▶ [What the task requires]
Write out the stretch of lines below that begins at the line with "10. ACT calls" and ends at the line with "The question is", including both, exactly as given and nothing more.

▶ [Material to process]

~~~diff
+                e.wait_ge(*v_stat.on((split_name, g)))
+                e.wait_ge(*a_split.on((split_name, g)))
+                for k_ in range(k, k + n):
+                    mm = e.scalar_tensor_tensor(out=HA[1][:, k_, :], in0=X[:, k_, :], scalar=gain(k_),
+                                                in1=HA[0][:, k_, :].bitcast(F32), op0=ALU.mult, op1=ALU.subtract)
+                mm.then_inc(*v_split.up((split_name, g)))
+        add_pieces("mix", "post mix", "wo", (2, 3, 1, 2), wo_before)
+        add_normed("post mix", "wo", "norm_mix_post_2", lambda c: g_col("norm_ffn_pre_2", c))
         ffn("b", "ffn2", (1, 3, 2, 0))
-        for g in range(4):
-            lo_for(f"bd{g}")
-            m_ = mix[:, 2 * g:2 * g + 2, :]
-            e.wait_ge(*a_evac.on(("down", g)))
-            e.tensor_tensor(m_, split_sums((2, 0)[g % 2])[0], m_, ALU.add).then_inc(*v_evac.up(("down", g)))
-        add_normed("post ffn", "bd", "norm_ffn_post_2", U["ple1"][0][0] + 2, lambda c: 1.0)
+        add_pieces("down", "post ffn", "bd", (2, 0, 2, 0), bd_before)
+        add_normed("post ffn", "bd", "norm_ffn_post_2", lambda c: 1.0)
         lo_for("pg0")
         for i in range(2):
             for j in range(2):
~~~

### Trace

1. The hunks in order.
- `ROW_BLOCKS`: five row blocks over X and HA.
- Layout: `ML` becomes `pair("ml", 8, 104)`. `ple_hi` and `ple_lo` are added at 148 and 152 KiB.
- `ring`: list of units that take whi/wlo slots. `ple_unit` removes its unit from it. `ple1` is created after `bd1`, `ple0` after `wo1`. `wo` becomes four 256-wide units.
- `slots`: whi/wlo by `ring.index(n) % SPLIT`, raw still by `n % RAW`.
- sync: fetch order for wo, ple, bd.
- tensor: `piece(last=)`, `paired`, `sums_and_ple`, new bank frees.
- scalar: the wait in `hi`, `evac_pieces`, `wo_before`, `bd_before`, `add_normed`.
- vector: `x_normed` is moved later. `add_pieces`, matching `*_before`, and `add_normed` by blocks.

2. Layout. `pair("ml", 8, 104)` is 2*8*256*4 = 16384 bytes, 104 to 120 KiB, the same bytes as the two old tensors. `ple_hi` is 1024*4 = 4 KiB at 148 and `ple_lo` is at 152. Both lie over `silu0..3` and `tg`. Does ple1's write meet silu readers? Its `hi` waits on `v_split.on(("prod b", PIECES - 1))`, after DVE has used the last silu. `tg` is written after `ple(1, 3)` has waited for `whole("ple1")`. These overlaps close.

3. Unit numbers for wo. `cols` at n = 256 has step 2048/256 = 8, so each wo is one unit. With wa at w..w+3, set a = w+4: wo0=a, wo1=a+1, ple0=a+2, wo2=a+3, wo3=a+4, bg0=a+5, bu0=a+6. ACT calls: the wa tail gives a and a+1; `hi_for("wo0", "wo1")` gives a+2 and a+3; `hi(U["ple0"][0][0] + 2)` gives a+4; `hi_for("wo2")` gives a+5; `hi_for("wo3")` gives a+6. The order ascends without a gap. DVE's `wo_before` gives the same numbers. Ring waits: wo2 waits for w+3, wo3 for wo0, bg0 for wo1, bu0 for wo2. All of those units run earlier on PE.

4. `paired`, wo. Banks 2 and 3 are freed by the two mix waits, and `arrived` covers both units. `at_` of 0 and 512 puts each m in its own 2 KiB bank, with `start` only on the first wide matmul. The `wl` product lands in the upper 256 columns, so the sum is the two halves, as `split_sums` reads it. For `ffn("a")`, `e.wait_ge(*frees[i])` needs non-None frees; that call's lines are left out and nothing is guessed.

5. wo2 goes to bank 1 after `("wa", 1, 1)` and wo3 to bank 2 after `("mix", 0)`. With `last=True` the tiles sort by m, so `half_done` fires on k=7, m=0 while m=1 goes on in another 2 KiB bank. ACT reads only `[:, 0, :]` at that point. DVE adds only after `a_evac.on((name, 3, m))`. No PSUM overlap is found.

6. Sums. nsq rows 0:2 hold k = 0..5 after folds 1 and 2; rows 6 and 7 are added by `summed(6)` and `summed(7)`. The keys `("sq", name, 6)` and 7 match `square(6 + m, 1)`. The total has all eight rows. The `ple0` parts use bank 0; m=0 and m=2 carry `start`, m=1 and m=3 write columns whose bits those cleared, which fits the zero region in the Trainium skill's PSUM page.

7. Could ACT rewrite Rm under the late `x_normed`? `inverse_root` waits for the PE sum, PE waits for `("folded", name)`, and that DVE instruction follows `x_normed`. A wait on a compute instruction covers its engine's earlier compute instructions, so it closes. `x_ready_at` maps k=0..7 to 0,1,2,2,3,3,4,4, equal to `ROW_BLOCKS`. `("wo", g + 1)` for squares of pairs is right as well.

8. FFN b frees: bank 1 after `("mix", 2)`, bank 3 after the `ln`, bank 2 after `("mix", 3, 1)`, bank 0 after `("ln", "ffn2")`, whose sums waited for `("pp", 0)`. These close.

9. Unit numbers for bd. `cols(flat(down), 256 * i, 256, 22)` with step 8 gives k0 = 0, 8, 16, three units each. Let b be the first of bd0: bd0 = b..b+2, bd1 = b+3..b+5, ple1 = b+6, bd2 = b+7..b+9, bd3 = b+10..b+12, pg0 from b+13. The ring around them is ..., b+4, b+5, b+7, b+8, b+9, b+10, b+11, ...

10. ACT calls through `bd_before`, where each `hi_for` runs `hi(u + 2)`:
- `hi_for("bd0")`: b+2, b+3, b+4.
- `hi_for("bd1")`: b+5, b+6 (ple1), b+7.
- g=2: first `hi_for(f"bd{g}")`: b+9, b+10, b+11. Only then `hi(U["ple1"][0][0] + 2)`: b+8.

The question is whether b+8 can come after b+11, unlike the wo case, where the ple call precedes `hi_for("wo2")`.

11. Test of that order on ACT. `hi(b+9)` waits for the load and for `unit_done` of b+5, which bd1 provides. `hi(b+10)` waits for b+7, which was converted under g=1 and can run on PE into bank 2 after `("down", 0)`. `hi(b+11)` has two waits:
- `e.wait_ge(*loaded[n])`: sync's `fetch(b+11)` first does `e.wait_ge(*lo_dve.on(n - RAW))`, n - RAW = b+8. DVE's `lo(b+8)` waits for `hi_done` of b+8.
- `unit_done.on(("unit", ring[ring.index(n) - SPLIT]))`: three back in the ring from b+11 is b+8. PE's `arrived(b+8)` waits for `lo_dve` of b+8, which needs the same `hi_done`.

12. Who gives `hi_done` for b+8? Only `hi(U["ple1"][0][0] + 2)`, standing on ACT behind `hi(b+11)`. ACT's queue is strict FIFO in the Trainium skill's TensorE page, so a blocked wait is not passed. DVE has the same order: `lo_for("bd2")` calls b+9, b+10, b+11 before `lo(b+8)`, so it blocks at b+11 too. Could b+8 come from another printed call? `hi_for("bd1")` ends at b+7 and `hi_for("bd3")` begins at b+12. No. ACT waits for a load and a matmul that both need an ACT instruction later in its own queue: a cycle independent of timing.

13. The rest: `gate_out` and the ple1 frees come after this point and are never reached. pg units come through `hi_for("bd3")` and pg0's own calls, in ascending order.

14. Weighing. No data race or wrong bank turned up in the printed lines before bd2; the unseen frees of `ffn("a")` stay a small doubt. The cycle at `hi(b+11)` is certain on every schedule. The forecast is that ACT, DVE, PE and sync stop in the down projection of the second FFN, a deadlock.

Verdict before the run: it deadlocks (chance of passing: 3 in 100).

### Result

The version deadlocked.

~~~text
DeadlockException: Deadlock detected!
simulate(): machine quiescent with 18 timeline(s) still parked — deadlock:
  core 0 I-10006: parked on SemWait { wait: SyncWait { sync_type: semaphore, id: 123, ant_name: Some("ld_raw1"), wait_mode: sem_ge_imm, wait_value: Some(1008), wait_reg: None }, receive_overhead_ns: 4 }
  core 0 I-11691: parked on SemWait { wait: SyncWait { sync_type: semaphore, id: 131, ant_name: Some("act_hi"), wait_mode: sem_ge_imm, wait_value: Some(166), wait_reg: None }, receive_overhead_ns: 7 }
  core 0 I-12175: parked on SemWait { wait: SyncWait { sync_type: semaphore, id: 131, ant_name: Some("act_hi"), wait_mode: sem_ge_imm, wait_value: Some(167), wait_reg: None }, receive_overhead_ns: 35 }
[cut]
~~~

▶ [Reply to the exercise]
10. ACT calls through `bd_before`, where each `hi_for` runs `hi(u + 2)`:
- `hi_for("bd0")`: b+2, b+3, b+4.
- `hi_for("bd1")`: b+5, b+6 (ple1), b+7.
- g=2: first `hi_for(f"bd{g}")`: b+9, b+10, b+11. Only then `hi(U["ple1"][0][0] + 2)`: b+8.

The question is whether b+8 can come after b+11, unlike the wo case, where the ple call precedes `hi_for("wo2")`.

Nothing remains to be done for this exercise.